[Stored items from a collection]
Content starts

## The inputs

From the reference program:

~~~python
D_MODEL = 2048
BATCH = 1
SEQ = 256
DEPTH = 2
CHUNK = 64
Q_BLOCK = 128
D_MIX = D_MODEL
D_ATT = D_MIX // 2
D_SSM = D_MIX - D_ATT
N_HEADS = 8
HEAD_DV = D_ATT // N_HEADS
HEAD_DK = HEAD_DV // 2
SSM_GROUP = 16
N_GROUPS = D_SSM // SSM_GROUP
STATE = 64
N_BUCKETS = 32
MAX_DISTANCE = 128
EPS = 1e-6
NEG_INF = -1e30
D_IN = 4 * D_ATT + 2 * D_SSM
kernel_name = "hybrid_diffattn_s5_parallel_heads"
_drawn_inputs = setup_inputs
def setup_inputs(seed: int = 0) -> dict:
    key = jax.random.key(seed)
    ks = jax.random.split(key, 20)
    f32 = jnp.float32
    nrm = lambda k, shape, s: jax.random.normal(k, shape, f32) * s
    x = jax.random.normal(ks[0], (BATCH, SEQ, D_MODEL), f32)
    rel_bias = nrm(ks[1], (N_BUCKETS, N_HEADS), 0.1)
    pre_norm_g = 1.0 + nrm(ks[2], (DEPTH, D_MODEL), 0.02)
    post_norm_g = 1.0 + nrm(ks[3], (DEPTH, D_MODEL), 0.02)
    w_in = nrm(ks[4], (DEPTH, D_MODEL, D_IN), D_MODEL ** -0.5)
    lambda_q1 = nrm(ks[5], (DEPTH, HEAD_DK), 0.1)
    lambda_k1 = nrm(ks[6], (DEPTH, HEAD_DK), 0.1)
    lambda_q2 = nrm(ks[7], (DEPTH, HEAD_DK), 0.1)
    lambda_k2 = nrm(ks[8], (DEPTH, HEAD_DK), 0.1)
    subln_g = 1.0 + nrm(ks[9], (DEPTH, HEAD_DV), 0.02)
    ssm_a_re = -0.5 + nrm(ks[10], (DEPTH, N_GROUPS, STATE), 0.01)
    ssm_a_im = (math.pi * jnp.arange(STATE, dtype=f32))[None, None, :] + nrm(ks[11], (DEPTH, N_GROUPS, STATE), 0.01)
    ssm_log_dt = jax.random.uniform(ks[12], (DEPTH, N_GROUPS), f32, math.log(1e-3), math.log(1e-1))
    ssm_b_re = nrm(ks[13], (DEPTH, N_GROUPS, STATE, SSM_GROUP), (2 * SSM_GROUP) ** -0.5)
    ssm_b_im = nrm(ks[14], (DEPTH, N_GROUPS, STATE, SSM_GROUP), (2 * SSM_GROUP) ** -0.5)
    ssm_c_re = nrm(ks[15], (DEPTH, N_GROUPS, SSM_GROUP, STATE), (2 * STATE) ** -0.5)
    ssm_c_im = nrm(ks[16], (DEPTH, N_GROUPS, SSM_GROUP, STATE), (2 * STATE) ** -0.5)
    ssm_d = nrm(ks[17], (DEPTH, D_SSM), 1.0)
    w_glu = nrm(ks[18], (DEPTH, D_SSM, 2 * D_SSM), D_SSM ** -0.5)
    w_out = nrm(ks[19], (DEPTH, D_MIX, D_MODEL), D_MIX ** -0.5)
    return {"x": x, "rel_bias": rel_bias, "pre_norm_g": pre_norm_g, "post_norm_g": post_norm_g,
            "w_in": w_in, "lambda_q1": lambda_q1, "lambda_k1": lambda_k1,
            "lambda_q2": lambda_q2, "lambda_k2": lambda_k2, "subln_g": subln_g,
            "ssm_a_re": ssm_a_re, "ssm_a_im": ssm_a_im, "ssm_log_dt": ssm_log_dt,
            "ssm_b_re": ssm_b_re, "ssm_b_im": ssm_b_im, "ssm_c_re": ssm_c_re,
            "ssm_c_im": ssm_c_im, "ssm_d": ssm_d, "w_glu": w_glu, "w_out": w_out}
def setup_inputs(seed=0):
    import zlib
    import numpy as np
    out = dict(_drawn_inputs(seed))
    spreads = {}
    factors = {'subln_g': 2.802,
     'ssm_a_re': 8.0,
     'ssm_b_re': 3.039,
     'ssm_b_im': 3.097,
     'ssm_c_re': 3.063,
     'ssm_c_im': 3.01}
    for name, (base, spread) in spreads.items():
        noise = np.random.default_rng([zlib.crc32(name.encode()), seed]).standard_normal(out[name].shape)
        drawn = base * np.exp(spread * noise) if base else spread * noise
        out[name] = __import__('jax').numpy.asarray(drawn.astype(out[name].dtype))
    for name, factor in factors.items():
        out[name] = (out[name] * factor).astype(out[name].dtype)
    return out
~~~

Content ends

## [EXERCISE GOAL]
Could you retype every record above exactly as it appears?

## [WRITTEN REPLY]
## The inputs

From the reference program:

~~~python
D_MODEL = 2048
BATCH = 1
SEQ = 256
DEPTH = 2
CHUNK = 64
Q_BLOCK = 128
D_MIX = D_MODEL
D_ATT = D_MIX // 2
D_SSM = D_MIX - D_ATT
N_HEADS = 8
HEAD_DV = D_ATT // N_HEADS
HEAD_DK = HEAD_DV // 2
SSM_GROUP = 16
N_GROUPS = D_SSM // SSM_GROUP
STATE = 64
N_BUCKETS = 32
MAX_DISTANCE = 128
EPS = 1e-6
NEG_INF = -1e30
D_IN = 4 * D_ATT + 2 * D_SSM
kernel_name = "hybrid_diffattn_s5_parallel_heads"
_drawn_inputs = setup_inputs
def setup_inputs(seed: int = 0) -> dict:
    key = jax.random.key(seed)
    ks = jax.random.split(key, 20)
    f32 = jnp.float32
    nrm = lambda k, shape, s: jax.random.normal(k, shape, f32) * s
    x = jax.random.normal(ks[0], (BATCH, SEQ, D_MODEL), f32)
    rel_bias = nrm(ks[1], (N_BUCKETS, N_HEADS), 0.1)
    pre_norm_g = 1.0 + nrm(ks[2], (DEPTH, D_MODEL), 0.02)
    post_norm_g = 1.0 + nrm(ks[3], (DEPTH, D_MODEL), 0.02)
    w_in = nrm(ks[4], (DEPTH, D_MODEL, D_IN), D_MODEL ** -0.5)
    lambda_q1 = nrm(ks[5], (DEPTH, HEAD_DK), 0.1)
    lambda_k1 = nrm(ks[6], (DEPTH, HEAD_DK), 0.1)
    lambda_q2 = nrm(ks[7], (DEPTH, HEAD_DK), 0.1)
    lambda_k2 = nrm(ks[8], (DEPTH, HEAD_DK), 0.1)
    subln_g = 1.0 + nrm(ks[9], (DEPTH, HEAD_DV), 0.02)
    ssm_a_re = -0.5 + nrm(ks[10], (DEPTH, N_GROUPS, STATE), 0.01)
    ssm_a_im = (math.pi * jnp.arange(STATE, dtype=f32))[None, None, :] + nrm(ks[11], (DEPTH, N_GROUPS, STATE), 0.01)
    ssm_log_dt = jax.random.uniform(ks[12], (DEPTH, N_GROUPS), f32, math.log(1e-3), math.log(1e-1))
    ssm_b_re = nrm(ks[13], (DEPTH, N_GROUPS, STATE, SSM_GROUP), (2 * SSM_GROUP) ** -0.5)
    ssm_b_im = nrm(ks[14], (DEPTH, N_GROUPS, STATE, SSM_GROUP), (2 * SSM_GROUP) ** -0.5)
    ssm_c_re = nrm(ks[15], (DEPTH, N_GROUPS, SSM_GROUP, STATE), (2 * STATE) ** -0.5)
    ssm_c_im = nrm(ks[16], (DEPTH, N_GROUPS, SSM_GROUP, STATE), (2 * STATE) ** -0.5)
    ssm_d = nrm(ks[17], (DEPTH, D_SSM), 1.0)
    w_glu = nrm(ks[18], (DEPTH, D_SSM, 2 * D_SSM), D_SSM ** -0.5)
    w_out = nrm(ks[19], (DEPTH, D_MIX, D_MODEL), D_MIX ** -0.5)
    return {"x": x, "rel_bias": rel_bias, "pre_norm_g": pre_norm_g, "post_norm_g": post_norm_g,
            "w_in": w_in, "lambda_q1": lambda_q1, "lambda_k1": lambda_k1,
            "lambda_q2": lambda_q2, "lambda_k2": lambda_k2, "subln_g": subln_g,
            "ssm_a_re": ssm_a_re, "ssm_a_im": ssm_a_im, "ssm_log_dt": ssm_log_dt,
            "ssm_b_re": ssm_b_re, "ssm_b_im": ssm_b_im, "ssm_c_re": ssm_c_re,
            "ssm_c_im": ssm_c_im, "ssm_d": ssm_d, "w_glu": w_glu, "w_out": w_out}
def setup_inputs(seed=0):
    import zlib
    import numpy as np
    out = dict(_drawn_inputs(seed))
    spreads = {}
    factors = {'subln_g': 2.802,
     'ssm_a_re': 8.0,
     'ssm_b_re': 3.039,
     'ssm_b_im': 3.097,
     'ssm_c_re': 3.063,
     'ssm_c_im': 3.01}
    for name, (base, spread) in spreads.items():
        noise = np.random.default_rng([zlib.crc32(name.encode()), seed]).standard_normal(out[name].shape)
        drawn = base * np.exp(spread * noise) if base else spread * noise
        out[name] = __import__('jax').numpy.asarray(drawn.astype(out[name].dtype))
    for name, factor in factors.items():
        out[name] = (out[name] * factor).astype(out[name].dtype)
    return out
~~~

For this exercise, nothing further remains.